▶ _Action item_
Starting at the line that has "- **Half of" and stopping after the line that has "- **The way", reproduce the listing below exactly; omit everything else.

▶ _Data for this exercise_

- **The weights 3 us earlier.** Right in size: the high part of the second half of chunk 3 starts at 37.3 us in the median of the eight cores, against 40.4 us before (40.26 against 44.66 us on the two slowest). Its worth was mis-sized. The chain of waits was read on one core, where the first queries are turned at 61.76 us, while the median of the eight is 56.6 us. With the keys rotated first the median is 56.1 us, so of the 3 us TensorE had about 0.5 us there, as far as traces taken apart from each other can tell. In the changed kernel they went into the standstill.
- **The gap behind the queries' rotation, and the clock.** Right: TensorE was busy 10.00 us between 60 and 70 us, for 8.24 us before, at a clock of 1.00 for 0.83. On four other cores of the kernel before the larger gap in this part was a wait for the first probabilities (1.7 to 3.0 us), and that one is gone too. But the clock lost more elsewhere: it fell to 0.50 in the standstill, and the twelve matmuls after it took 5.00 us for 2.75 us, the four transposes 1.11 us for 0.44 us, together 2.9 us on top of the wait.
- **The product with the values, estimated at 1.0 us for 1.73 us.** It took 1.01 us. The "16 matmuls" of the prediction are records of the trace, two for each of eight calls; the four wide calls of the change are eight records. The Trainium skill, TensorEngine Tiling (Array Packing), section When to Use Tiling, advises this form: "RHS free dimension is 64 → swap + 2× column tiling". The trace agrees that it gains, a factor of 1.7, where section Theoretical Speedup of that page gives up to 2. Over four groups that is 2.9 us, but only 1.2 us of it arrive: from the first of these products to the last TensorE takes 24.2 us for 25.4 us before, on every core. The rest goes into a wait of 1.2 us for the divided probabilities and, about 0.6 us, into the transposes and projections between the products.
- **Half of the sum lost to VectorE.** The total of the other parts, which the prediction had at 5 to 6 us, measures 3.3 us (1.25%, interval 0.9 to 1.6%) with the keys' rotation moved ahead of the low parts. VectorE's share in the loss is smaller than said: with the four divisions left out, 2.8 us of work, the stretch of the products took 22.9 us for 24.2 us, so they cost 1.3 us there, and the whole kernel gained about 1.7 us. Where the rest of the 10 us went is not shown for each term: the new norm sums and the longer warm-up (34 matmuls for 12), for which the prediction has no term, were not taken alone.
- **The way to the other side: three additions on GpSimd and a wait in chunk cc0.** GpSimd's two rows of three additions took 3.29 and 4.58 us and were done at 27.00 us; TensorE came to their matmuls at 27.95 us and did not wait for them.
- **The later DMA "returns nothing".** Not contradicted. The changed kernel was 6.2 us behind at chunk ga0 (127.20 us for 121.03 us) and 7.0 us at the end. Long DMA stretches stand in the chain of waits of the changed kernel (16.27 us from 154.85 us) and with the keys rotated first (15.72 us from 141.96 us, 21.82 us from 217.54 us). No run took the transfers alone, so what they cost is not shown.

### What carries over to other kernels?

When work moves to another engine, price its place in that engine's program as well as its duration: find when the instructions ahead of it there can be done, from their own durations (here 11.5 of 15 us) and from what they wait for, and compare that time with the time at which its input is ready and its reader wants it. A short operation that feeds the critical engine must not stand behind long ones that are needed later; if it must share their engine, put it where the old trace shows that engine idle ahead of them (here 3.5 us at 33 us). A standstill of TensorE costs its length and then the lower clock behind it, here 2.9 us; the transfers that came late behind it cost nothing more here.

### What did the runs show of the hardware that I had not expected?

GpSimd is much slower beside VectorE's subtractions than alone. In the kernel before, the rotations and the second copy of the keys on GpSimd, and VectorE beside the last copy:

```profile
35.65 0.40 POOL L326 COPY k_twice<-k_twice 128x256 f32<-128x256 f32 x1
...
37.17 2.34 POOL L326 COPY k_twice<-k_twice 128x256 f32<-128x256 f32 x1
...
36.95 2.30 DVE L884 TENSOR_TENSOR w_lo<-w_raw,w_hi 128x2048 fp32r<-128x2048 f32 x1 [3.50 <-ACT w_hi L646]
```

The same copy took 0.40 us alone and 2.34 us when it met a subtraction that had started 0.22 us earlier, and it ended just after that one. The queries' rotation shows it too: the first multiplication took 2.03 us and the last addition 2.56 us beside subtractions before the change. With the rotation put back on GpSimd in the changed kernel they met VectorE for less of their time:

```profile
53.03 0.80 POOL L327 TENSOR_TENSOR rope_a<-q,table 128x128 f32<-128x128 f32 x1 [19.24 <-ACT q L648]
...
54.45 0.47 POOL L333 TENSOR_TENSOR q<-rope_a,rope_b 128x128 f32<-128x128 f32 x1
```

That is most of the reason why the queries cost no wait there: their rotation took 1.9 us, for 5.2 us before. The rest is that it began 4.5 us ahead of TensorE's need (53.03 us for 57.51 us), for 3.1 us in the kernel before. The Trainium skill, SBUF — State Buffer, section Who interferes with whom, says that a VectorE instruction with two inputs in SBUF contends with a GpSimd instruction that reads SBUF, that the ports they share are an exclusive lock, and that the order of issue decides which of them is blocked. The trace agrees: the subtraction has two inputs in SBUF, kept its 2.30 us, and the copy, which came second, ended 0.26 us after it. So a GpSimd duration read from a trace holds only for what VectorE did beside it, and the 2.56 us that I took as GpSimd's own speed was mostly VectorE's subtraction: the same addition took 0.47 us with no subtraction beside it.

▶ _Response to this task_
- **Half of the sum lost to VectorE.** The total of the other parts, which the prediction had at 5 to 6 us, measures 3.3 us (1.25%, interval 0.9 to 1.6%) with the keys' rotation moved ahead of the low parts. VectorE's share in the loss is smaller than said: with the four divisions left out, 2.8 us of work, the stretch of the products took 22.9 us for 24.2 us, so they cost 1.3 us there, and the whole kernel gained about 1.7 us. Where the rest of the 10 us went is not shown for each term: the new norm sums and the longer warm-up (34 matmuls for 12), for which the prediction has no term, were not taken alone.
- **The way to the other side: three additions on GpSimd and a wait in chunk cc0.** GpSimd's two rows of three additions took 3.29 and 4.58 us and were done at 27.00 us; TensorE came to their matmuls at 27.95 us and did not wait for them.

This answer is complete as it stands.